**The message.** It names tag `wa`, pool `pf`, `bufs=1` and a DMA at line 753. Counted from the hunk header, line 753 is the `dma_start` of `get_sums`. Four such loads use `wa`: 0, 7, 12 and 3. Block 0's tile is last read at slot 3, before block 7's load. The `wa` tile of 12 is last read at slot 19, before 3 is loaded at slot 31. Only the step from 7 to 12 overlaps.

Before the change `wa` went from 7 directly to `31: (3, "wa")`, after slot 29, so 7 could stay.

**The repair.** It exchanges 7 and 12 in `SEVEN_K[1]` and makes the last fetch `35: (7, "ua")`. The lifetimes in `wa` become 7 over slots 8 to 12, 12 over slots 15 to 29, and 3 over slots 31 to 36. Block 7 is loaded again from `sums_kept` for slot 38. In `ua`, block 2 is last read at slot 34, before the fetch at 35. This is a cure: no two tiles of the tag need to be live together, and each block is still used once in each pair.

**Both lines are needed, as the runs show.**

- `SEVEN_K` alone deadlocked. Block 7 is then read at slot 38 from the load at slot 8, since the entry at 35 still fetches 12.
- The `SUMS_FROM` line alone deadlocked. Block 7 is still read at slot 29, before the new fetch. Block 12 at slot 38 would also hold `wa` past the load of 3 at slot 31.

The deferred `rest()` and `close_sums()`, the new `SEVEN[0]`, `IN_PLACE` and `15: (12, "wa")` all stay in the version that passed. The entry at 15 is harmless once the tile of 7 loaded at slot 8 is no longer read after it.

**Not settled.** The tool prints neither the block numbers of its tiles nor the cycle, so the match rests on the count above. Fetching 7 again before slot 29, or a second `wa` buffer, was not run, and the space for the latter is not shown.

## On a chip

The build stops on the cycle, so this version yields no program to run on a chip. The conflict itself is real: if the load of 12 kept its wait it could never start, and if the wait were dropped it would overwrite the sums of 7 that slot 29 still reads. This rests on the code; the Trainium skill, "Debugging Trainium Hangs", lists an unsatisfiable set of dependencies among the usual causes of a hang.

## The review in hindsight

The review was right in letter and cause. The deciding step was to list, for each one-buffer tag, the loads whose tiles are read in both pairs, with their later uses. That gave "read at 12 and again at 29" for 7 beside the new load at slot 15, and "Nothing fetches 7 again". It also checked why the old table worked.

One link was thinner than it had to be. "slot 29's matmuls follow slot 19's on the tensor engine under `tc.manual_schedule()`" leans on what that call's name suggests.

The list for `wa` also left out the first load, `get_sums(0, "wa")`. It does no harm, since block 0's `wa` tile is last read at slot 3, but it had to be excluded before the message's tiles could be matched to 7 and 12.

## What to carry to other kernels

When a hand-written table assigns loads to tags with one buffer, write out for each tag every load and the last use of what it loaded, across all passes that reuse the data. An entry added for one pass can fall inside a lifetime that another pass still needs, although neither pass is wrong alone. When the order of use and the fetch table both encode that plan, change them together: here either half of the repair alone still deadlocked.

Task instructions —
Identify each line in the entries with the word "deadlocked" and copy it.

Response —
- `SEVEN_K` alone deadlocked. Block 7 is then read at slot 38 from the load at slot 8, since the entry at 35 still fetches 12.
- The `SUMS_FROM` line alone deadlocked. Block 7 is still read at slot 29, before the new fetch. Block 12 at slot 38 would also hold `wa` past the load of 3 at slot 31.
When a hand-written table assigns loads to tags with one buffer, write out for each tag every load and the last use of what it loaded, across all passes that reuse the data. An entry added for one pass can fall inside a lifetime that another pass still needs, although neither pass is wrong alone. When the order of use and the fetch table both encode that plan, change them together: here either half of the repair alone still deadlocked.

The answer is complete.